Records drawn from a dataset

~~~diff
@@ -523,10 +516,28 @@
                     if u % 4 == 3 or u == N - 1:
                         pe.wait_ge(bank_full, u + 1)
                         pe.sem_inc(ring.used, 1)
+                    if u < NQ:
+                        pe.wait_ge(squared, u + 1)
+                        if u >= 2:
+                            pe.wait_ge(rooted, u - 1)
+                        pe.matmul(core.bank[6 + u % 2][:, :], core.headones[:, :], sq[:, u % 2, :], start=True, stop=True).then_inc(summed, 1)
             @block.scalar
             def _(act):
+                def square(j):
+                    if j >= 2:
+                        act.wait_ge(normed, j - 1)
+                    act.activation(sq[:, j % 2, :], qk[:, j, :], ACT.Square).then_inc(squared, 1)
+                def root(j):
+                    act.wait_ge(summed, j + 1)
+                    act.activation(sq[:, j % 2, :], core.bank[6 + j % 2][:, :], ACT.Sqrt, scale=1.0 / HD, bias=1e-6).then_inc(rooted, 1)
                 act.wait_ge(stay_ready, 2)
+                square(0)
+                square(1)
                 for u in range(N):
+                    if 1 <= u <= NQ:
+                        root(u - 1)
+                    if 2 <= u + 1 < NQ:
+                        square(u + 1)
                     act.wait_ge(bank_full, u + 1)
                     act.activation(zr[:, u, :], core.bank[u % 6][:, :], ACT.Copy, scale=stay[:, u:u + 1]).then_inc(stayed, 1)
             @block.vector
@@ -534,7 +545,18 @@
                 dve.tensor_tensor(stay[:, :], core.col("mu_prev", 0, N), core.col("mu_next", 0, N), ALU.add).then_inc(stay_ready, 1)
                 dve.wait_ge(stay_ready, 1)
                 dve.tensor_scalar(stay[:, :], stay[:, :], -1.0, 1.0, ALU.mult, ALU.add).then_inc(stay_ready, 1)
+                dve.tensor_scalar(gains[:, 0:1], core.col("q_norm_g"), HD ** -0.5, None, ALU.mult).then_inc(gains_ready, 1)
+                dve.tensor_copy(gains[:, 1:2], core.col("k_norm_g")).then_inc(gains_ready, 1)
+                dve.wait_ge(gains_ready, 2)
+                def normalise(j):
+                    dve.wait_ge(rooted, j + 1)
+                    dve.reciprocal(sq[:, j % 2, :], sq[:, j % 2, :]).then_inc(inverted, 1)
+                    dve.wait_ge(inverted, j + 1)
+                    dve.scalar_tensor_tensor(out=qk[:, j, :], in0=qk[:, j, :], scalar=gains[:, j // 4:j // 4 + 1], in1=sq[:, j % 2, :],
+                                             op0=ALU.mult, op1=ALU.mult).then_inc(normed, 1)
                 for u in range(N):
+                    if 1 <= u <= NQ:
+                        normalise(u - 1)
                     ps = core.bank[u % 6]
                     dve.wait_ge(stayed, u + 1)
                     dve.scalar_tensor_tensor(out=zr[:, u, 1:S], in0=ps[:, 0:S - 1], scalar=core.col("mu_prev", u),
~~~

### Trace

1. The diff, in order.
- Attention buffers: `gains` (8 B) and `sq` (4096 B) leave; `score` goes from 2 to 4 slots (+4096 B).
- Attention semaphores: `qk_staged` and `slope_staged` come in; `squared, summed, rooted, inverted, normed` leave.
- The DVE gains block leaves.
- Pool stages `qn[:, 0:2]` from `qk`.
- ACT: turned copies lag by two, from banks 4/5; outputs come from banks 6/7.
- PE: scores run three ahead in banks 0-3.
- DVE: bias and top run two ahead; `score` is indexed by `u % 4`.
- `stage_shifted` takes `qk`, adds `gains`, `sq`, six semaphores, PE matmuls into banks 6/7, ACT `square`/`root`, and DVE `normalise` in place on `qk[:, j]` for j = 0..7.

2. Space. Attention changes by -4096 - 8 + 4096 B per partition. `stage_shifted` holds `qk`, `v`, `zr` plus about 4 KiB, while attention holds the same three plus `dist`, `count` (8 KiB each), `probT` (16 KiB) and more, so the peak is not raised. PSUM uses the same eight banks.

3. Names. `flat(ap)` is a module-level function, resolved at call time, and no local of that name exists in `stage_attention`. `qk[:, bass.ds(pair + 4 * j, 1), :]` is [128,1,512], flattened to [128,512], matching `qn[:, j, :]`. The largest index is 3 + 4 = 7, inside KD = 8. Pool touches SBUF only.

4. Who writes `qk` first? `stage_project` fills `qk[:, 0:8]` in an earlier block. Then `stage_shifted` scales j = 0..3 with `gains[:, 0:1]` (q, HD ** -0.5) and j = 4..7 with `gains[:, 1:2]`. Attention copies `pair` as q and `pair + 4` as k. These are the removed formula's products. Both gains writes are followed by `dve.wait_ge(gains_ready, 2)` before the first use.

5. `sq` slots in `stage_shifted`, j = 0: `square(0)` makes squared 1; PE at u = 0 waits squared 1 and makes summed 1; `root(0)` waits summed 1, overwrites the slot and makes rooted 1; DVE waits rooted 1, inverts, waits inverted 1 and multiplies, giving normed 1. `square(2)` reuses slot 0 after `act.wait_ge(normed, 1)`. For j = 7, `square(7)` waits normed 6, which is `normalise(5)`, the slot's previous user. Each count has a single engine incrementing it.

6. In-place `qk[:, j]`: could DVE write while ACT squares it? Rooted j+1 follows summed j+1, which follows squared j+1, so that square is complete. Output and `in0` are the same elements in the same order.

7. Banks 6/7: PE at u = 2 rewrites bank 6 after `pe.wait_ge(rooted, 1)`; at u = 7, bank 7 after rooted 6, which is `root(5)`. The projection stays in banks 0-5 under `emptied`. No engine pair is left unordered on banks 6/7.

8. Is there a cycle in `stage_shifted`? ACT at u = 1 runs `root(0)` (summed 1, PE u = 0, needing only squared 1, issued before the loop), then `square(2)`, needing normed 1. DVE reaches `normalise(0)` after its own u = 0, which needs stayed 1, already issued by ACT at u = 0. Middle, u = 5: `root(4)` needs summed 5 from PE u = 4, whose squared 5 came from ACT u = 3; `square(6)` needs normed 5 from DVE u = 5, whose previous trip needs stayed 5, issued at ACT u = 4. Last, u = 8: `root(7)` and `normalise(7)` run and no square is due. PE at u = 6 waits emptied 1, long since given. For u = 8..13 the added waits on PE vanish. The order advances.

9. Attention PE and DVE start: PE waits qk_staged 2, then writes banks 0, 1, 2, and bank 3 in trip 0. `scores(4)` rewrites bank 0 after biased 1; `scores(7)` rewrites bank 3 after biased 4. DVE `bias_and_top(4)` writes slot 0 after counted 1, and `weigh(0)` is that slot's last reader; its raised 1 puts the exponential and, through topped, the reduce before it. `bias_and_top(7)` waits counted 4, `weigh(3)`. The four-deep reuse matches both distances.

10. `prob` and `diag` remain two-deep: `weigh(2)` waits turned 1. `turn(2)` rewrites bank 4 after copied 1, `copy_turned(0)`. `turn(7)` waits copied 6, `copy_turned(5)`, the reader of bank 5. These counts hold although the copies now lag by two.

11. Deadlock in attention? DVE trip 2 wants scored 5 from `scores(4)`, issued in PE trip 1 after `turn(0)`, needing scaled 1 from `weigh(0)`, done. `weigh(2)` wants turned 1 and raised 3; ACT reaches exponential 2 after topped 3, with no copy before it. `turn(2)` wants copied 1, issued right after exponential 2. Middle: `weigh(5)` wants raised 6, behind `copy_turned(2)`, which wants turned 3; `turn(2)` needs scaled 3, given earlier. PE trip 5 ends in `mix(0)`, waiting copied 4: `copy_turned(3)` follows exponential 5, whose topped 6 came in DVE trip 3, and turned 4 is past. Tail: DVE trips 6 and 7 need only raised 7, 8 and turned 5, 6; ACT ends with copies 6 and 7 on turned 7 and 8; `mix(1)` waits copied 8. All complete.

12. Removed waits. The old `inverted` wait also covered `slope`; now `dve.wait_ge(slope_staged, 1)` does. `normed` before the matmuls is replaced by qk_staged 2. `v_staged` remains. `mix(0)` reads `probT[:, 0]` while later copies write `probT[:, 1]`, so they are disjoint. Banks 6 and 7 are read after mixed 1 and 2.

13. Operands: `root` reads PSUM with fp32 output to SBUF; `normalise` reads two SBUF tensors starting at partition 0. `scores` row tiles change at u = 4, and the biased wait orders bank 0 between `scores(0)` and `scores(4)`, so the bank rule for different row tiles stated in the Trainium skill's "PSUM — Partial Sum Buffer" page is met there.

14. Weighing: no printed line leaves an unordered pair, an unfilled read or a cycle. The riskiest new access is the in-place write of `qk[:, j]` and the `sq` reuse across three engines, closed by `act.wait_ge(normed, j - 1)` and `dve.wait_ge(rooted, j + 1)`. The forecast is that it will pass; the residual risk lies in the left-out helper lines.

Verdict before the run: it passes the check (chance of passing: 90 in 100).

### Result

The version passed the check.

---

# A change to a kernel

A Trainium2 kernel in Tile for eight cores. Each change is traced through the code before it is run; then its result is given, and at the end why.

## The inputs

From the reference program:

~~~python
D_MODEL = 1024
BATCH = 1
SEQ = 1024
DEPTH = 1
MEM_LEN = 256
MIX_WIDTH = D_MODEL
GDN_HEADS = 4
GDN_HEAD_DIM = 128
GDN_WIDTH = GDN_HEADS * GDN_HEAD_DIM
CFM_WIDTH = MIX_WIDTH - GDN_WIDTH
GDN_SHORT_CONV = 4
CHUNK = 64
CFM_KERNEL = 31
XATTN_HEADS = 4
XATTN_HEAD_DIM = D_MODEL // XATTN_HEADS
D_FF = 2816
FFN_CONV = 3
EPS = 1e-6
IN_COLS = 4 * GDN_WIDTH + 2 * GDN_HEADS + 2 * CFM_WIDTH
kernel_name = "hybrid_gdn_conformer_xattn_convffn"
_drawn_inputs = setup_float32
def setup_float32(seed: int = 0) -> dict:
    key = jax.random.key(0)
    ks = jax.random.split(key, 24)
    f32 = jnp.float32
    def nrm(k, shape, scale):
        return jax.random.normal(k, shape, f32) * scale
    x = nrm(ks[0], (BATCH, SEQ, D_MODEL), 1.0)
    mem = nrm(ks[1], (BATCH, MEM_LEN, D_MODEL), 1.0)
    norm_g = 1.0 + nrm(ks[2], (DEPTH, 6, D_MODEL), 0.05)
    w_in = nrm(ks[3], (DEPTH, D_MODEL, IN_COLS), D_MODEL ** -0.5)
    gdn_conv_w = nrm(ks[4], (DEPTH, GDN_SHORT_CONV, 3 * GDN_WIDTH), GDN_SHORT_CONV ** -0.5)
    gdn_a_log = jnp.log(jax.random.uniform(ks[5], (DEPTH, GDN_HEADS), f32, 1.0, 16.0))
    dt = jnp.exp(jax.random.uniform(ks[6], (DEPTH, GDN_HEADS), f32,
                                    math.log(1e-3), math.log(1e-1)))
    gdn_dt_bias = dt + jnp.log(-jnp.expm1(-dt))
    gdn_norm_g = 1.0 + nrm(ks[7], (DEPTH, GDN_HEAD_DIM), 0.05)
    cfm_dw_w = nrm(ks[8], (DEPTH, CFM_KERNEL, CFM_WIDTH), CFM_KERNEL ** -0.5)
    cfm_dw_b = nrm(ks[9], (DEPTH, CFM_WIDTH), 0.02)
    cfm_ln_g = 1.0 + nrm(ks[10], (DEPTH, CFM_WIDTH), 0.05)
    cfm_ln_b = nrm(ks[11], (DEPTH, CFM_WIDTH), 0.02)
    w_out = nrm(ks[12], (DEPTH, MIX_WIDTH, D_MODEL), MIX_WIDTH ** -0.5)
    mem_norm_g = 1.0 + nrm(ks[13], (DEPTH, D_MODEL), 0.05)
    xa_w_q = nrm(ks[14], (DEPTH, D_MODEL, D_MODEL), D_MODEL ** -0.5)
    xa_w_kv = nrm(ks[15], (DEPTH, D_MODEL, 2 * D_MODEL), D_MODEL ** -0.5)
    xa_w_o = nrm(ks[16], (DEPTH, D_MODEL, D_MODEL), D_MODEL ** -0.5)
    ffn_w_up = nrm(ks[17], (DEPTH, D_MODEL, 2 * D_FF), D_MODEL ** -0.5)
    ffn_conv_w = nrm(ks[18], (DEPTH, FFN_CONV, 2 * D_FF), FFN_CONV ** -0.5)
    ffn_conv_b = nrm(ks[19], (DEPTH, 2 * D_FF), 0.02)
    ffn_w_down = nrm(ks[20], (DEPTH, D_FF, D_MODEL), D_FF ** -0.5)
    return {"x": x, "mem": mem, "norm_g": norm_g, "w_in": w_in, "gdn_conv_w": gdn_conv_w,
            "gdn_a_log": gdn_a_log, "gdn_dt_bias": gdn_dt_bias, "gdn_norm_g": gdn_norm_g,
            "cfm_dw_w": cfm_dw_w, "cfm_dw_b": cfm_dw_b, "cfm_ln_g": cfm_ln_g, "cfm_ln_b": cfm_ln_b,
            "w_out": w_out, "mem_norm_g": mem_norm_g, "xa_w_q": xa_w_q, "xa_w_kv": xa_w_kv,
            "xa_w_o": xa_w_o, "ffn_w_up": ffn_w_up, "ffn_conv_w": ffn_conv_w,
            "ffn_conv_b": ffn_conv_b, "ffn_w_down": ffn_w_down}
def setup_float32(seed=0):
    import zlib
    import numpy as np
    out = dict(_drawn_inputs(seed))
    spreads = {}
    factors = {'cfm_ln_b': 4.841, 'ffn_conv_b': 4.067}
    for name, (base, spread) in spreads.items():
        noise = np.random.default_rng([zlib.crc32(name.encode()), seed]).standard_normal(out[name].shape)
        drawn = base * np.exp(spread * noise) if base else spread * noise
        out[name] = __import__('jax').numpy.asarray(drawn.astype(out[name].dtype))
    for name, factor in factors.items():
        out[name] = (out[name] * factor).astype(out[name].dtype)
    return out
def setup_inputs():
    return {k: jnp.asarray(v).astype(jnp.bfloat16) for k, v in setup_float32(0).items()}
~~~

...

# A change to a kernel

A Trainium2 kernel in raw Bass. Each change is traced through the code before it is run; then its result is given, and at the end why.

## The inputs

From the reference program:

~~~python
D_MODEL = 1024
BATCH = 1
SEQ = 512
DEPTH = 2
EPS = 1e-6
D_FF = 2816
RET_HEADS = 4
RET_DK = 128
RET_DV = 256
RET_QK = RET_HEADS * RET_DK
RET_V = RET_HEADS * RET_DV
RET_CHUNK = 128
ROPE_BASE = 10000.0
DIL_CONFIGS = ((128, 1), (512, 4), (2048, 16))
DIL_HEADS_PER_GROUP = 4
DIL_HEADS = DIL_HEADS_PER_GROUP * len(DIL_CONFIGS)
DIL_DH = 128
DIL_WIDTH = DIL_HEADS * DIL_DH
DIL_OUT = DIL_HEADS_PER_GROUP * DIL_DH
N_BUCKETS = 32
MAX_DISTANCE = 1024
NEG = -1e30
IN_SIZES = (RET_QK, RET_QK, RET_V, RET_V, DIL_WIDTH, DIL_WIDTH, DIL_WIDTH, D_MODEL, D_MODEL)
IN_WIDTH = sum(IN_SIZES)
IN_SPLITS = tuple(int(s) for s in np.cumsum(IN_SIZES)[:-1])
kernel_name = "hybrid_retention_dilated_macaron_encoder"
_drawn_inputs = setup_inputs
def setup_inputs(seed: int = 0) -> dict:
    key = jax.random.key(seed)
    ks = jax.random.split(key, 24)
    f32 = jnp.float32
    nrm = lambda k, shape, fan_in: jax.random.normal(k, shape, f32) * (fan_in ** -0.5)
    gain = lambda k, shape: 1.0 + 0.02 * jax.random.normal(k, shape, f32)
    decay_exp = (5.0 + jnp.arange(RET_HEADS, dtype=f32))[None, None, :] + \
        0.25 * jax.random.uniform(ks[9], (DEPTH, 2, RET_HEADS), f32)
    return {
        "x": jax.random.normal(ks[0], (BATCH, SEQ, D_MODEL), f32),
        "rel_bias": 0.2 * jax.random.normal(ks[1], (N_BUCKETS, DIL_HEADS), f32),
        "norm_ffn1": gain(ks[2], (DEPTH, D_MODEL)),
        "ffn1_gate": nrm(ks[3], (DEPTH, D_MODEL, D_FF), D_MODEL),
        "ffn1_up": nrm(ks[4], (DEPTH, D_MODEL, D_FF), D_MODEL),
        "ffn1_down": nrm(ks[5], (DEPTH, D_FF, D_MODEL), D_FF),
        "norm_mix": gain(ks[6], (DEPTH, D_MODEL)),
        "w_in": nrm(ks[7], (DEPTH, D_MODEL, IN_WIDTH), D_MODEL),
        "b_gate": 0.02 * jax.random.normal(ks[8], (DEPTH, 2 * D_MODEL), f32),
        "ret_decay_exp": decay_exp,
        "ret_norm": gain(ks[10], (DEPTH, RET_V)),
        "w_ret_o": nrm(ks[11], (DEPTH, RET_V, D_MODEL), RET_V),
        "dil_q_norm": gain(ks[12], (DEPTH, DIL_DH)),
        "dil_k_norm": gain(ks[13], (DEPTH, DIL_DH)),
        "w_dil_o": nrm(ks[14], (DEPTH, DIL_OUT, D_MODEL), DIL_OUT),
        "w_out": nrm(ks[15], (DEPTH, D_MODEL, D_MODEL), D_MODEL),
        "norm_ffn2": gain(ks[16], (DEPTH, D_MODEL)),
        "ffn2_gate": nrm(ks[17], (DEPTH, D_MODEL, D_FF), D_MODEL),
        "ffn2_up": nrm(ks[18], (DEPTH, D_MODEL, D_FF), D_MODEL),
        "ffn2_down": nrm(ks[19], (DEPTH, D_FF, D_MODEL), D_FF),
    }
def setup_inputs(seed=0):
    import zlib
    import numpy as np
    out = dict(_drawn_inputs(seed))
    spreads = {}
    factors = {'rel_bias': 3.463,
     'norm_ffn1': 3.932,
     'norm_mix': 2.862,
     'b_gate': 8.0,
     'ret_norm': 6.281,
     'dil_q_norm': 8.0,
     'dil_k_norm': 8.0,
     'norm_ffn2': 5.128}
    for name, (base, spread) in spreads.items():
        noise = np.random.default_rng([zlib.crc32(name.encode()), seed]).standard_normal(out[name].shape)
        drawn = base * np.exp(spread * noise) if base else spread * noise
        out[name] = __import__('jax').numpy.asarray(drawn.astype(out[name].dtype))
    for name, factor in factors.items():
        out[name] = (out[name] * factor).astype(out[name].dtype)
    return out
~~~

EXERCISE DIRECTIONS =>
Work out how many lines of the records contain the word "same". Give that number and nothing more.

REPLY TO THE TASK =>
2